Required work:
Look through the material below and copy exactly the lines from the line with "- The delay" to the line with "The forecast was", those two lines included.

Data for the task:
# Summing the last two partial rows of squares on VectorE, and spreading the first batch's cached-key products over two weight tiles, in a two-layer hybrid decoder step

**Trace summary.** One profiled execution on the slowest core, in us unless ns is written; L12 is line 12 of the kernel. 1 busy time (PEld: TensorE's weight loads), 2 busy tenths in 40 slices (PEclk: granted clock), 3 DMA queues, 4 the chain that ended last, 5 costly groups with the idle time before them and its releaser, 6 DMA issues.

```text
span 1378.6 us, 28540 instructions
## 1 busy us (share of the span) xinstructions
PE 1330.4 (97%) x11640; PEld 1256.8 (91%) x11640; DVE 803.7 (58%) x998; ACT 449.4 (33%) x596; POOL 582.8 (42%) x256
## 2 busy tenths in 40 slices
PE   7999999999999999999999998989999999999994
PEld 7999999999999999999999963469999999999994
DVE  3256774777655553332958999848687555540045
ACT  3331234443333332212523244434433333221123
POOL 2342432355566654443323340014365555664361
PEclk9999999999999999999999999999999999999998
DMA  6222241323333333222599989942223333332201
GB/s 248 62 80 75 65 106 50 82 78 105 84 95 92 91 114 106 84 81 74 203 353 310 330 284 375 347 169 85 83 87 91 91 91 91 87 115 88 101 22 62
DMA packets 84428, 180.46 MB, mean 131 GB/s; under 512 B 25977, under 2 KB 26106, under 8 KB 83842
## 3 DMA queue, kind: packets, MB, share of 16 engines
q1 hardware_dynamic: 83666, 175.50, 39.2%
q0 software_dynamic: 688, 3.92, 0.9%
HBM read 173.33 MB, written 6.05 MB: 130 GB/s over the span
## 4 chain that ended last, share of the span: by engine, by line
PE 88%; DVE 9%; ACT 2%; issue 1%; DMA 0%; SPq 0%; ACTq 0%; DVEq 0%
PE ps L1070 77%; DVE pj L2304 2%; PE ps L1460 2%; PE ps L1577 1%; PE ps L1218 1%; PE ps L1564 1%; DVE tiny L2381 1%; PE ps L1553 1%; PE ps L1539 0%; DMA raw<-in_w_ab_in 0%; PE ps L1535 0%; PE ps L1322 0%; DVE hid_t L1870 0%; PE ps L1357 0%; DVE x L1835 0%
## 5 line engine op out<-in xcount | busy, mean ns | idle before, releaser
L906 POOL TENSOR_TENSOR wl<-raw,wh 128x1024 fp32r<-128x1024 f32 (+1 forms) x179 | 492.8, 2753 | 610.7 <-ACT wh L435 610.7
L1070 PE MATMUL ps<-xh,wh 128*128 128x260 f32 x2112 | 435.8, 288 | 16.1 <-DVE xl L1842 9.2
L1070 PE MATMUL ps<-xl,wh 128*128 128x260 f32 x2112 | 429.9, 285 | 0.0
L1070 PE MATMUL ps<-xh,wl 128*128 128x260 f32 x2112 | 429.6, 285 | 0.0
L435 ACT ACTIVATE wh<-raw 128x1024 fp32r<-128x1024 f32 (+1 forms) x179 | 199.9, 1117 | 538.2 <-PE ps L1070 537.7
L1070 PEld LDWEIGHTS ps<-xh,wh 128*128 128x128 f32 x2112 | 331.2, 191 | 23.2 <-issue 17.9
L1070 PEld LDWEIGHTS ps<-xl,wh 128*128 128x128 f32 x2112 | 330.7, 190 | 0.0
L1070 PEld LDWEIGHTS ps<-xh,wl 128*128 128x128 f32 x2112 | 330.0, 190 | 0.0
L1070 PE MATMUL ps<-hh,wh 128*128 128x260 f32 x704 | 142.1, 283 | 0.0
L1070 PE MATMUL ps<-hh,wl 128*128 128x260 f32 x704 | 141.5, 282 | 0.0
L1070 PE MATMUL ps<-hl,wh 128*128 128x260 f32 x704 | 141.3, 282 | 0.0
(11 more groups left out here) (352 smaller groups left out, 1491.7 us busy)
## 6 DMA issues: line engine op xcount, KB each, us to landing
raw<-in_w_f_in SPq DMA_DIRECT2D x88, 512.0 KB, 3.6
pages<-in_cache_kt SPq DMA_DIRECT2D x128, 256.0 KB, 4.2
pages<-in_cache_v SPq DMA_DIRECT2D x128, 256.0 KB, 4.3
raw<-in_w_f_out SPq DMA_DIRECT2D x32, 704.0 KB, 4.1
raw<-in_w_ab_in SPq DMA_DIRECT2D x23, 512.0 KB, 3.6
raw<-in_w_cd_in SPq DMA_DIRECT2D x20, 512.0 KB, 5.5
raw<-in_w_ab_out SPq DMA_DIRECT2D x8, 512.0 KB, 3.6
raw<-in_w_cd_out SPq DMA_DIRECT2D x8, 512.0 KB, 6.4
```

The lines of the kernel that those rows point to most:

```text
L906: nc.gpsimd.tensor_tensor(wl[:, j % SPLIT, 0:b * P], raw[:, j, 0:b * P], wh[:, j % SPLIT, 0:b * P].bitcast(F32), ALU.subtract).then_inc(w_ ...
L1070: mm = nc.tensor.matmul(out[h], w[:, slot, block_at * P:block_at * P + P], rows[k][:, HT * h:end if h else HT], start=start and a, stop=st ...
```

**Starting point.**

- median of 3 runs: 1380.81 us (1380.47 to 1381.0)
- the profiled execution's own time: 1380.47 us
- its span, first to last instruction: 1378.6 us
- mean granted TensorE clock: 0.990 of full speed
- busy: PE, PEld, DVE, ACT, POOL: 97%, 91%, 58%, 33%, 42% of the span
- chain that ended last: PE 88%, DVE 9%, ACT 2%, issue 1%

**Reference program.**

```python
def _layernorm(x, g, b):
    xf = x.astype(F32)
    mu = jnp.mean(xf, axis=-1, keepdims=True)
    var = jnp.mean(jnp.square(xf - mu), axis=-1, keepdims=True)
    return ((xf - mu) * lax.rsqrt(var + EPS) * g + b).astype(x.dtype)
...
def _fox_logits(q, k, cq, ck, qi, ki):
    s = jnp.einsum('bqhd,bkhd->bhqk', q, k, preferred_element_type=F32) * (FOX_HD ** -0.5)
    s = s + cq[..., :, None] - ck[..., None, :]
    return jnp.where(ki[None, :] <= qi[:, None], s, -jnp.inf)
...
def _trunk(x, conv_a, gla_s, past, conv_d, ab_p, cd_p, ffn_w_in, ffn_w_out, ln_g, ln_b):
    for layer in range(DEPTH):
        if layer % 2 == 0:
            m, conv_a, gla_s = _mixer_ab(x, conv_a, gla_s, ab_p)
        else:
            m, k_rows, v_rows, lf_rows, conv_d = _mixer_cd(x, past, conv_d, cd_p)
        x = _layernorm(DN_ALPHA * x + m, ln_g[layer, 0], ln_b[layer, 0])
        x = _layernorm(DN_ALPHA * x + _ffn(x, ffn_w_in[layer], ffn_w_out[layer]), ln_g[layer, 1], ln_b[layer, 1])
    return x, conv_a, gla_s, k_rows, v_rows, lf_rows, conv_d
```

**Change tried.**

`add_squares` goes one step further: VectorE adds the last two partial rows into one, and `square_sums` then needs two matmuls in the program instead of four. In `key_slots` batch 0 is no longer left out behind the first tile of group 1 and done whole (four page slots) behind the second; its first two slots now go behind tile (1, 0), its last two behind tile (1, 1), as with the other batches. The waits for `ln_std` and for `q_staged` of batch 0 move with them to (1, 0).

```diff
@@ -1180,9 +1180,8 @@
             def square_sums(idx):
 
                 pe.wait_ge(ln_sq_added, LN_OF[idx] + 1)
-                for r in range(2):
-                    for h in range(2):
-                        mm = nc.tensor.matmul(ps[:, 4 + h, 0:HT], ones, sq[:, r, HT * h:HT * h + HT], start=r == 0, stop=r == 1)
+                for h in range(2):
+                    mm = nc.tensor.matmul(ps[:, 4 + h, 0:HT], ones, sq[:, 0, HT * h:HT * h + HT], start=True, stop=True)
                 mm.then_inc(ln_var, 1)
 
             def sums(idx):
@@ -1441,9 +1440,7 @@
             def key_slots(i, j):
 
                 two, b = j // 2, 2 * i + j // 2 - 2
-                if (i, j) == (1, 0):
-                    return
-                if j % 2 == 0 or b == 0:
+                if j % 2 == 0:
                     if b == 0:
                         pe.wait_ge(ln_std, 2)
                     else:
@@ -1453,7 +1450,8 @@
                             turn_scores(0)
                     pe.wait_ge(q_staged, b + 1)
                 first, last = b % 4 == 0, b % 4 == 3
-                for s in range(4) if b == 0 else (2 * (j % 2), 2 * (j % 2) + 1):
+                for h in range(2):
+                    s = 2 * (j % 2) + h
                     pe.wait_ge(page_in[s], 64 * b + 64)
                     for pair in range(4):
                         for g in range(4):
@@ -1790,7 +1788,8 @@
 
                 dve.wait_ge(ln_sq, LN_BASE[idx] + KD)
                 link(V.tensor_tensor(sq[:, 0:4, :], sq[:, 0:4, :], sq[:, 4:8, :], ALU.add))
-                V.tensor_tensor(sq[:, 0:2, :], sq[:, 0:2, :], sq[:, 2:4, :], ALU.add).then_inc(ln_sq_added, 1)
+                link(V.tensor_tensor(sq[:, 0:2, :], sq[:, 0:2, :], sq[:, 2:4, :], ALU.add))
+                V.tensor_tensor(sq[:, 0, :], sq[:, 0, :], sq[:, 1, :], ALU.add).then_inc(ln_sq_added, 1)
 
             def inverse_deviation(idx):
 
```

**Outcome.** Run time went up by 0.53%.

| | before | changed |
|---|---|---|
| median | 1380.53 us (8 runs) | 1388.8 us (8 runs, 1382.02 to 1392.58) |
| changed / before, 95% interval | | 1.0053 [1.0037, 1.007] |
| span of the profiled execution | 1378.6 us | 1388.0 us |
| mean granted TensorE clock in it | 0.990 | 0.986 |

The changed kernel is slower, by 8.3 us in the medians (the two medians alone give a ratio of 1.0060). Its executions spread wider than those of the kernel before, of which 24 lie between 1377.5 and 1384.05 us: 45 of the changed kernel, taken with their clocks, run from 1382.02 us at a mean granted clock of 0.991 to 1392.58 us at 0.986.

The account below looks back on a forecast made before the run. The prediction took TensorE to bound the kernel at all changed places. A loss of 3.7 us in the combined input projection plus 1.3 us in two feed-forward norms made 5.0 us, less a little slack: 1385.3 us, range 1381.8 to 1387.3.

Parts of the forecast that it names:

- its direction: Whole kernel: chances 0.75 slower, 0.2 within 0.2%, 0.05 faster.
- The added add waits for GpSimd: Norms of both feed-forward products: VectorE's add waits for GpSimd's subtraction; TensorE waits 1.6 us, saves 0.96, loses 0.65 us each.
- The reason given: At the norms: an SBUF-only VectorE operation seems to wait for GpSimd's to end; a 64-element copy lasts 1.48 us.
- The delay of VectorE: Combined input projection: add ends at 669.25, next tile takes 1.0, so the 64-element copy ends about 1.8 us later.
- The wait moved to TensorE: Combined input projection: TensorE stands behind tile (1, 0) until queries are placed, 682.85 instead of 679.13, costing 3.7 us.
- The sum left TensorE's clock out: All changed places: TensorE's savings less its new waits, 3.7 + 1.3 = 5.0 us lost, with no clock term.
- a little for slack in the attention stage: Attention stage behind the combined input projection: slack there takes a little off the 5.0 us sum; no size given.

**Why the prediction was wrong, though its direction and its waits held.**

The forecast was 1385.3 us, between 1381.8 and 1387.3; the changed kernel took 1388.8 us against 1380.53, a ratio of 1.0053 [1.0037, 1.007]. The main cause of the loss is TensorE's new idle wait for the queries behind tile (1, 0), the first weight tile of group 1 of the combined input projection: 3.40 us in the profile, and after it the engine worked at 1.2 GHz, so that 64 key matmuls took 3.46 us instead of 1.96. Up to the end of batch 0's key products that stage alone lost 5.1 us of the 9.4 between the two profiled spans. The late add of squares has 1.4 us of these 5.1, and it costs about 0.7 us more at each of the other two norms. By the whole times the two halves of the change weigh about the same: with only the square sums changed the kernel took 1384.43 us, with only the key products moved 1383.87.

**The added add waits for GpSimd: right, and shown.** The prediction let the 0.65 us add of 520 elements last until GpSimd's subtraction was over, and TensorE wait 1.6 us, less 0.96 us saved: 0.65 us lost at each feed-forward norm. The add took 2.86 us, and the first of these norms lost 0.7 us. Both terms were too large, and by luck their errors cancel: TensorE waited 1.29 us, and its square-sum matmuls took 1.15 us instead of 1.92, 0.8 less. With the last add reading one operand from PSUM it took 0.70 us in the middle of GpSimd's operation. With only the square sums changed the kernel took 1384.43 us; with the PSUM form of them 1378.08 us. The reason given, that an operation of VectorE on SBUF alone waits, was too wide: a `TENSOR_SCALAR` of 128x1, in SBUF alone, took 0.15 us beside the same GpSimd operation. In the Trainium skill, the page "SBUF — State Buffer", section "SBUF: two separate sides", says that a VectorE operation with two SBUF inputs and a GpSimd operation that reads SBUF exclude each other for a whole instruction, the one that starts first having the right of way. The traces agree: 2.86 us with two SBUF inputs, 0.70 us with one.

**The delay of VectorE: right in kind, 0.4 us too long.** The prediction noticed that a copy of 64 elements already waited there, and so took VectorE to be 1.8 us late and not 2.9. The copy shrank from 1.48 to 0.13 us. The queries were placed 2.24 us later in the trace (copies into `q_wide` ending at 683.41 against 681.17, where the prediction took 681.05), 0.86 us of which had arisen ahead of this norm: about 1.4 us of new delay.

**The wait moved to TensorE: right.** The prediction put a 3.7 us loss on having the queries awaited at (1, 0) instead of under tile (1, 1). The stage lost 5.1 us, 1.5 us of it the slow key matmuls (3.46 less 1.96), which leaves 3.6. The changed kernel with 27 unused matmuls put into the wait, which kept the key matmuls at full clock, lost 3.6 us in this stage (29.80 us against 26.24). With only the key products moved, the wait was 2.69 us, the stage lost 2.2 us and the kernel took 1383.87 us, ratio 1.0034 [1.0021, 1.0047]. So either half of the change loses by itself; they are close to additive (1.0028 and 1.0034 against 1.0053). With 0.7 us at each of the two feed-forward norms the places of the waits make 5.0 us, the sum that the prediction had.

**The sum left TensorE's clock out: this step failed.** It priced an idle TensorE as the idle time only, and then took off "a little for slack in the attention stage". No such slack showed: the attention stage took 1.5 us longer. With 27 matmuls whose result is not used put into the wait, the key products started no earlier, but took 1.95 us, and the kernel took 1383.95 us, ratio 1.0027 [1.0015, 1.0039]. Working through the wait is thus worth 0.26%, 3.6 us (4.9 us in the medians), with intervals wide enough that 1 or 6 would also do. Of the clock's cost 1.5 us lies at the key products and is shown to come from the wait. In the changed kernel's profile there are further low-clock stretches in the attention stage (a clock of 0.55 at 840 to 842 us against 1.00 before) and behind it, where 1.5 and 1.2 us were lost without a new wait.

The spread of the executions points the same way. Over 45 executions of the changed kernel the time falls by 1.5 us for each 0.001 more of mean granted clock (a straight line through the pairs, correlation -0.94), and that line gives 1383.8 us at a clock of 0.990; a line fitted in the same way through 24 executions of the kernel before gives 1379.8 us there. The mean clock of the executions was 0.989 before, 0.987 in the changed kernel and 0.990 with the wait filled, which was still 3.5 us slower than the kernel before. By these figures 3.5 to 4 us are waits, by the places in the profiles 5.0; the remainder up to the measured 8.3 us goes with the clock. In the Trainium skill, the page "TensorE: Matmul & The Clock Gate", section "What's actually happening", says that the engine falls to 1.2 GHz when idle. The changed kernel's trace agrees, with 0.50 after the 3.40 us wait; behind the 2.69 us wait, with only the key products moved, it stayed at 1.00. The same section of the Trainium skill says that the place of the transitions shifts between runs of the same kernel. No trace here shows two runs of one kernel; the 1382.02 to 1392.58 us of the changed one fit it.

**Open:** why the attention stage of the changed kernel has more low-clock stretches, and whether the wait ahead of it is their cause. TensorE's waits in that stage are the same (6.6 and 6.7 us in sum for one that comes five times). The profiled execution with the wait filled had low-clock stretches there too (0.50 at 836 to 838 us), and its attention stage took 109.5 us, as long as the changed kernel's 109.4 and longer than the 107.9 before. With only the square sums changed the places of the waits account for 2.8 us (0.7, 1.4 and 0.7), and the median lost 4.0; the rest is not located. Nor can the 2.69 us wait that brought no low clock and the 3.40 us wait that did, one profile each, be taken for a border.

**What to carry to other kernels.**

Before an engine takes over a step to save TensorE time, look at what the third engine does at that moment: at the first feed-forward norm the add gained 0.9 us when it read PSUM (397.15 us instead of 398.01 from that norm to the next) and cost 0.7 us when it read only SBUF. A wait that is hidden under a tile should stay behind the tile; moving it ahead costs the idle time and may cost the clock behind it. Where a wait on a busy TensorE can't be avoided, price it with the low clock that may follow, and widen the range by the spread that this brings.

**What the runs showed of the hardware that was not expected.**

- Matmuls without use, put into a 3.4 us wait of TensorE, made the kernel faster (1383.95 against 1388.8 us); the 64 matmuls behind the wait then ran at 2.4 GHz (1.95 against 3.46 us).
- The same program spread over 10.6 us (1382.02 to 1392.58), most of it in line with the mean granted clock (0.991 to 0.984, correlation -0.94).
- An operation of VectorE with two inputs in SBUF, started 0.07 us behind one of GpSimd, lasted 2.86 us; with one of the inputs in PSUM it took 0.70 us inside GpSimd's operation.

Reply to the task:
- The delay of VectorE: Combined input projection: add ends at 669.25, next tile takes 1.0, so the 64-element copy ends about 1.8 us later.
- The wait moved to TensorE: Combined input projection: TensorE stands behind tile (1, 0) until queries are placed, 682.85 instead of 679.13, costing 3.7 us.
- The sum left TensorE's clock out: All changed places: TensorE's savings less its new waits, 3.7 + 1.3 = 5.0 us lost, with no clock term.
- a little for slack in the attention stage: Attention stage behind the combined input projection: slack there takes a little off the 5.0 us sum; no size given.

**Why the prediction was wrong, though its direction and its waits held.**

The forecast was 1385.3 us, between 1381.8 and 1387.3; the changed kernel took 1388.8 us against 1380.53, a ratio of 1.0053 [1.0037, 1.007]. The main cause of the loss is TensorE's new idle wait for the queries behind tile (1, 0), the first weight tile of group 1 of the combined input projection: 3.40 us in the profile, and after it the engine worked at 1.2 GHz, so that 64 key matmuls took 3.46 us instead of 1.96. Up to the end of batch 0's key products that stage alone lost 5.1 us of the 9.4 between the two profiled spans. The late add of squares has 1.4 us of these 5.1, and it costs about 0.7 us more at each of the other two norms. By the whole times the two halves of the change weigh about the same: with only the square sums changed the kernel took 1384.43 us, with only the key products moved 1383.87.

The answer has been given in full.